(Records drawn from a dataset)
########

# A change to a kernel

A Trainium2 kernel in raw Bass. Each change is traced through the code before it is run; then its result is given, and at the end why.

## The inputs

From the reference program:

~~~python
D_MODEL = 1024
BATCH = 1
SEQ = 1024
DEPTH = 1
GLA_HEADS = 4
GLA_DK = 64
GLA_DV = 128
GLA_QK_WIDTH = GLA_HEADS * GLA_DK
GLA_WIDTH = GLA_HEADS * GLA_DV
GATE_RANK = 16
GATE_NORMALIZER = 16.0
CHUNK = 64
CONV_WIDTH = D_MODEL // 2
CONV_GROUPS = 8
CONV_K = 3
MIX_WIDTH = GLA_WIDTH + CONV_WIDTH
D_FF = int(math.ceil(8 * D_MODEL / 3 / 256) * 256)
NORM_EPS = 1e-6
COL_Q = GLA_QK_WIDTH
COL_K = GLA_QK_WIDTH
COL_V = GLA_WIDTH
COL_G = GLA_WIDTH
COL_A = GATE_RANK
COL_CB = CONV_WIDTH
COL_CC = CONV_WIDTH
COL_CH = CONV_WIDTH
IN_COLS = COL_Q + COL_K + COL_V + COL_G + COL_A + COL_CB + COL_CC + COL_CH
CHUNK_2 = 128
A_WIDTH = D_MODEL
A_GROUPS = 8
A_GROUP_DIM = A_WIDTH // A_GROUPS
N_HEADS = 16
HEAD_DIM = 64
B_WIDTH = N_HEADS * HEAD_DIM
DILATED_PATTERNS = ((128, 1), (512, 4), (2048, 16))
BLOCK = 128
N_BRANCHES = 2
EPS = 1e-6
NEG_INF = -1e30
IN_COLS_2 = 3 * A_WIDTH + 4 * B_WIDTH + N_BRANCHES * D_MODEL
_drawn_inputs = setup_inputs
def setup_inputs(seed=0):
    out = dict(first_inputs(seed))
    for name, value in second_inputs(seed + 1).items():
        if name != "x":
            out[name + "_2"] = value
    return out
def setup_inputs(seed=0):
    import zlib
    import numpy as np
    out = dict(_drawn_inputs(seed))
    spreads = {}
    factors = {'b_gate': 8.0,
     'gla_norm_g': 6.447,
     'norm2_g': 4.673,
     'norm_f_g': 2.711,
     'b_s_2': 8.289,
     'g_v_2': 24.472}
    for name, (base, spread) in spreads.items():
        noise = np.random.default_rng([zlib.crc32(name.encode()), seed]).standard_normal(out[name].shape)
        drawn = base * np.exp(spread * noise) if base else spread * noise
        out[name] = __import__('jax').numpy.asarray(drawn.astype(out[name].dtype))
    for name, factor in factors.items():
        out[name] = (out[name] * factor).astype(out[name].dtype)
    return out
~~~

########

TASK ITEM: Restate the data above word for word.

SOLUTION FOR THIS TASK:
# A change to a kernel

A Trainium2 kernel in raw Bass. Each change is traced through the code before it is run; then its result is given, and at the end why.

## The inputs

From the reference program:

~~~python
D_MODEL = 1024
BATCH = 1
SEQ = 1024
DEPTH = 1
GLA_HEADS = 4
GLA_DK = 64
GLA_DV = 128
GLA_QK_WIDTH = GLA_HEADS * GLA_DK
GLA_WIDTH = GLA_HEADS * GLA_DV
GATE_RANK = 16
GATE_NORMALIZER = 16.0
CHUNK = 64
CONV_WIDTH = D_MODEL // 2
CONV_GROUPS = 8
CONV_K = 3
MIX_WIDTH = GLA_WIDTH + CONV_WIDTH
D_FF = int(math.ceil(8 * D_MODEL / 3 / 256) * 256)
NORM_EPS = 1e-6
COL_Q = GLA_QK_WIDTH
COL_K = GLA_QK_WIDTH
COL_V = GLA_WIDTH
COL_G = GLA_WIDTH
COL_A = GATE_RANK
COL_CB = CONV_WIDTH
COL_CC = CONV_WIDTH
COL_CH = CONV_WIDTH
IN_COLS = COL_Q + COL_K + COL_V + COL_G + COL_A + COL_CB + COL_CC + COL_CH
CHUNK_2 = 128
A_WIDTH = D_MODEL
A_GROUPS = 8
A_GROUP_DIM = A_WIDTH // A_GROUPS
N_HEADS = 16
HEAD_DIM = 64
B_WIDTH = N_HEADS * HEAD_DIM
DILATED_PATTERNS = ((128, 1), (512, 4), (2048, 16))
BLOCK = 128
N_BRANCHES = 2
EPS = 1e-6
NEG_INF = -1e30
IN_COLS_2 = 3 * A_WIDTH + 4 * B_WIDTH + N_BRANCHES * D_MODEL
_drawn_inputs = setup_inputs
def setup_inputs(seed=0):
    out = dict(first_inputs(seed))
    for name, value in second_inputs(seed + 1).items():
        if name != "x":
            out[name + "_2"] = value
    return out
def setup_inputs(seed=0):
    import zlib
    import numpy as np
    out = dict(_drawn_inputs(seed))
    spreads = {}
    factors = {'b_gate': 8.0,
     'gla_norm_g': 6.447,
     'norm2_g': 4.673,
     'norm_f_g': 2.711,
     'b_s_2': 8.289,
     'g_v_2': 24.472}
    for name, (base, spread) in spreads.items():
        noise = np.random.default_rng([zlib.crc32(name.encode()), seed]).standard_normal(out[name].shape)
        drawn = base * np.exp(spread * noise) if base else spread * noise
        out[name] = __import__('jax').numpy.asarray(drawn.astype(out[name].dtype))
    for name, factor in factors.items():
        out[name] = (out[name] * factor).astype(out[name].dtype)
    return out
~~~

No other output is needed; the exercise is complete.